> What the task asks
Your task is to restate exactly the lines from the one holding "(bsz, N_META, x.shape[-1]))" to the end of the entries below, inclusive.

====== Excerpted data ======

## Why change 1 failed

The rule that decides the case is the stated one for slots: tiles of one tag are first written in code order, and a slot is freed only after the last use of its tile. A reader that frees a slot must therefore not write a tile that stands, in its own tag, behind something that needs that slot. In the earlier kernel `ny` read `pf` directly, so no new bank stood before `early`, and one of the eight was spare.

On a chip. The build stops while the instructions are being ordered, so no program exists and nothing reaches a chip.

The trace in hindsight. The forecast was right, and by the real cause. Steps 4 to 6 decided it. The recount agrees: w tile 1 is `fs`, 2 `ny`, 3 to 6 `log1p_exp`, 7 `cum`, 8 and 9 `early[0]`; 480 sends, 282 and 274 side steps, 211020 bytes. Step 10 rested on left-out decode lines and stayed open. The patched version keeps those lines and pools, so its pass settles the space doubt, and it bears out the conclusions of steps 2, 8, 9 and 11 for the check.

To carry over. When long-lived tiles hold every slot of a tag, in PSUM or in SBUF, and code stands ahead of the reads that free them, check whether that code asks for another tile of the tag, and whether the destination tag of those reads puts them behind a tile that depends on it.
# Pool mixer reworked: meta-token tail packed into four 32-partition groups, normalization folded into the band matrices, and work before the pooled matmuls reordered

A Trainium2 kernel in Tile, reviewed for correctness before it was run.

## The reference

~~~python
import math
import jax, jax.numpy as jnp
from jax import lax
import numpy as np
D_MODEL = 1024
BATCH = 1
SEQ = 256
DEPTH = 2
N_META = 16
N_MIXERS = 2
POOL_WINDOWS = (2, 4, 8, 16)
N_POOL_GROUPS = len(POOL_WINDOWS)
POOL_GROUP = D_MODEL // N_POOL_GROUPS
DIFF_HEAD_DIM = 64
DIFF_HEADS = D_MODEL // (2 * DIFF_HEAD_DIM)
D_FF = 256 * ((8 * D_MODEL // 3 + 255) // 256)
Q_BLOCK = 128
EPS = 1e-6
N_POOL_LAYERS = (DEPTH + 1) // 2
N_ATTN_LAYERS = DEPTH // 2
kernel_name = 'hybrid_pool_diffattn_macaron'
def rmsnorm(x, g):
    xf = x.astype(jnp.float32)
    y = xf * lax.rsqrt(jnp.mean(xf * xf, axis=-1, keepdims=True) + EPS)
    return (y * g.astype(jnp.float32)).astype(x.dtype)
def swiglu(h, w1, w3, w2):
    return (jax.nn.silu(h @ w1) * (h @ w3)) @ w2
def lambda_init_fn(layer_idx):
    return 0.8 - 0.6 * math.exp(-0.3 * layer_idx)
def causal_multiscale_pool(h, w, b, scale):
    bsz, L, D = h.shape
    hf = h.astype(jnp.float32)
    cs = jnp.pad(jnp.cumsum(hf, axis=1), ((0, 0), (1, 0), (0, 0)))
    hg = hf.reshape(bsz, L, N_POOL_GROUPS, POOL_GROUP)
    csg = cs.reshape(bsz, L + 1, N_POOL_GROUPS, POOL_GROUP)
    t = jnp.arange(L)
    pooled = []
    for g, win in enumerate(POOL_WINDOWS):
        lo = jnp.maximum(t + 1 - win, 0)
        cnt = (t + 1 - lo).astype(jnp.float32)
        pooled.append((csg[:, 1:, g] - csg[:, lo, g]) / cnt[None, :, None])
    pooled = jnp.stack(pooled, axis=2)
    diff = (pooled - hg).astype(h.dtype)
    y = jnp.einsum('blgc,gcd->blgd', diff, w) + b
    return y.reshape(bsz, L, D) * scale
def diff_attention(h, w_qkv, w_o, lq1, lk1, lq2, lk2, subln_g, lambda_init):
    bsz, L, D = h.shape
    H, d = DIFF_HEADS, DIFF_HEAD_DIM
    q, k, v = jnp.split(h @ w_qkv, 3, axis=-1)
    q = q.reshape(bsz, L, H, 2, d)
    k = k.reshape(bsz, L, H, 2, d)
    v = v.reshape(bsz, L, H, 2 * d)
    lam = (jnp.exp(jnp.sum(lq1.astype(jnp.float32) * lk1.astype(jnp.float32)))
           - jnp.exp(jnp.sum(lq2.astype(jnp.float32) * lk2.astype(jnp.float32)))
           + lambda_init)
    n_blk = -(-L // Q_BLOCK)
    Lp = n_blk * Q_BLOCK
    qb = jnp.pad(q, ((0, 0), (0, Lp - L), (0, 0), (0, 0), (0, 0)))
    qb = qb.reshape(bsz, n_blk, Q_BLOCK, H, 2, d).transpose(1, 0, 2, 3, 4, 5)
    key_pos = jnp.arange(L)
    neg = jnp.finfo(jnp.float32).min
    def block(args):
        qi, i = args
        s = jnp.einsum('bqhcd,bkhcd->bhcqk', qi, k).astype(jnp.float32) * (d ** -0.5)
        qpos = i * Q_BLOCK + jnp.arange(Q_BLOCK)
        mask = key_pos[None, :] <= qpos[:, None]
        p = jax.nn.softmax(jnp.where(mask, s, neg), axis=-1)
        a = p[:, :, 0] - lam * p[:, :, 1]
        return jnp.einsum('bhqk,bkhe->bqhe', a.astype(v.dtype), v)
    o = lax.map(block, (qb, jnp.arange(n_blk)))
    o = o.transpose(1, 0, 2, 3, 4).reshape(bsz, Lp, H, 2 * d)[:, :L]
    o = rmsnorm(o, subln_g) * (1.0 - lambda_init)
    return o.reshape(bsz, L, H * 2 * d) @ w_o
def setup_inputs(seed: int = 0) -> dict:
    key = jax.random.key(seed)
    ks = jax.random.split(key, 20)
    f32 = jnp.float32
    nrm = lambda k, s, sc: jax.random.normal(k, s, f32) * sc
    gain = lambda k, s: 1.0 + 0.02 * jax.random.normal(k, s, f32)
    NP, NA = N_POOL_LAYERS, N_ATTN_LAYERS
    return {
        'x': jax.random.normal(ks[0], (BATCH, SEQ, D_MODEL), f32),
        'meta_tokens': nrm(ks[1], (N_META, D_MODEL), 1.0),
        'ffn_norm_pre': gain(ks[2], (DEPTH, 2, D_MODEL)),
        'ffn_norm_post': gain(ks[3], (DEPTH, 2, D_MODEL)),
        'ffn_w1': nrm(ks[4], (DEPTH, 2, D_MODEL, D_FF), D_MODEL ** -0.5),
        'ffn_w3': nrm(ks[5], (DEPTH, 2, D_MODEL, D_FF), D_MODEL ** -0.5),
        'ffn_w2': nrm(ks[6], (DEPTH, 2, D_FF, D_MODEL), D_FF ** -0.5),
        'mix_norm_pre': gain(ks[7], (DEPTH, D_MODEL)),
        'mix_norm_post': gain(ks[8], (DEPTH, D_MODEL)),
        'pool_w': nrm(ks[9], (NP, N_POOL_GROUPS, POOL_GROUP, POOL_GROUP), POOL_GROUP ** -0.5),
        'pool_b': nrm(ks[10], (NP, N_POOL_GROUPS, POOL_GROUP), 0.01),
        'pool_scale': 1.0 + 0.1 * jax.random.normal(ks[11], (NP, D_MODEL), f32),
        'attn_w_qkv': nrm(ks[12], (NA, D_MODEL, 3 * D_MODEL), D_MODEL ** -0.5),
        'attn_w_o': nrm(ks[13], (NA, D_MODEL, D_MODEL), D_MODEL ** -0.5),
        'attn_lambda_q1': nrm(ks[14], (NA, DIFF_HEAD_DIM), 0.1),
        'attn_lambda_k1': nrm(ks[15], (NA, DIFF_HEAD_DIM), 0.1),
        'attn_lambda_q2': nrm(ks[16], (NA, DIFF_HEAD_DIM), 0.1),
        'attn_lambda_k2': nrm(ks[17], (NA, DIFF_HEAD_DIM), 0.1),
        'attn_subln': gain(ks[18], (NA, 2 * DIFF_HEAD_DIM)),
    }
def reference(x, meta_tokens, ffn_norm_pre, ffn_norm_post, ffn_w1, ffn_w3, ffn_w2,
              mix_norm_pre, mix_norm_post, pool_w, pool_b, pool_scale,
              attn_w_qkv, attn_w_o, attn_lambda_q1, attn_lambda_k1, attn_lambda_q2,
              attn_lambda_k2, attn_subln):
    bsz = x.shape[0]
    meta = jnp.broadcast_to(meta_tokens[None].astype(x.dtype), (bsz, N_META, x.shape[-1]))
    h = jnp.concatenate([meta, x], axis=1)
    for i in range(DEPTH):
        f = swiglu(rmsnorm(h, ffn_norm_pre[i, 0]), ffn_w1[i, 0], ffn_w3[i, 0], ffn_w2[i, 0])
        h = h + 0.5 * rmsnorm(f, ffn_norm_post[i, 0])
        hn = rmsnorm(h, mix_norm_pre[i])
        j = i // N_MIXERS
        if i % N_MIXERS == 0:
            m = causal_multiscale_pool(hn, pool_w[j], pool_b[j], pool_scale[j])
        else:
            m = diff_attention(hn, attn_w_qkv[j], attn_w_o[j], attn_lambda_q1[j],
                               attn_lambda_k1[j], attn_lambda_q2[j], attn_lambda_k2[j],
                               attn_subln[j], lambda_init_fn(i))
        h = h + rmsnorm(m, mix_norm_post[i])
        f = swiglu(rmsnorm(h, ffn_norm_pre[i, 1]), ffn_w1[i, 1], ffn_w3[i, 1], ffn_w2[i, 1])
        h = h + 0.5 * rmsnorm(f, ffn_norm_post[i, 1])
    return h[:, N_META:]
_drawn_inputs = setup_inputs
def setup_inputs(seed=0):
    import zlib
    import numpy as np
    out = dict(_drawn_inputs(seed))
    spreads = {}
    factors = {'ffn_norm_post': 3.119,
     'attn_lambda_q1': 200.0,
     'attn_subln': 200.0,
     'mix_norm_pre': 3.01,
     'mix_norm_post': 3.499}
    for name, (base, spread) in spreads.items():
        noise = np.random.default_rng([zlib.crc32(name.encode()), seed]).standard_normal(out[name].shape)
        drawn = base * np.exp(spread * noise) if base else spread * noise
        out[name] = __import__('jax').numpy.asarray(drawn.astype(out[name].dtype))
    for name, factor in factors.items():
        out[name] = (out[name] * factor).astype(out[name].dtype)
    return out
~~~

======

> Result below
    meta = jnp.broadcast_to(meta_tokens[None].astype(x.dtype), (bsz, N_META, x.shape[-1]))
    h = jnp.concatenate([meta, x], axis=1)
    for i in range(DEPTH):
        f = swiglu(rmsnorm(h, ffn_norm_pre[i, 0]), ffn_w1[i, 0], ffn_w3[i, 0], ffn_w2[i, 0])
        h = h + 0.5 * rmsnorm(f, ffn_norm_post[i, 0])
        hn = rmsnorm(h, mix_norm_pre[i])
        j = i // N_MIXERS
        if i % N_MIXERS == 0:
            m = causal_multiscale_pool(hn, pool_w[j], pool_b[j], pool_scale[j])
        else:
            m = diff_attention(hn, attn_w_qkv[j], attn_w_o[j], attn_lambda_q1[j],
                               attn_lambda_k1[j], attn_lambda_q2[j], attn_lambda_k2[j],
                               attn_subln[j], lambda_init_fn(i))
        h = h + rmsnorm(m, mix_norm_post[i])
        f = swiglu(rmsnorm(h, ffn_norm_pre[i, 1]), ffn_w1[i, 1], ffn_w3[i, 1], ffn_w2[i, 1])
        h = h + 0.5 * rmsnorm(f, ffn_norm_post[i, 1])
    return h[:, N_META:]
_drawn_inputs = setup_inputs
def setup_inputs(seed=0):
    import zlib
    import numpy as np
    out = dict(_drawn_inputs(seed))
    spreads = {}
    factors = {'ffn_norm_post': 3.119,
     'attn_lambda_q1': 200.0,
     'attn_subln': 200.0,
     'mix_norm_pre': 3.01,
     'mix_norm_post': 3.499}
    for name, (base, spread) in spreads.items():
        noise = np.random.default_rng([zlib.crc32(name.encode()), seed]).standard_normal(out[name].shape)
        drawn = base * np.exp(spread * noise) if base else spread * noise
        out[name] = __import__('jax').numpy.asarray(drawn.astype(out[name].dtype))
    for name, factor in factors.items():
        out[name] = (out[name] * factor).astype(out[name].dtype)
    return out
~~~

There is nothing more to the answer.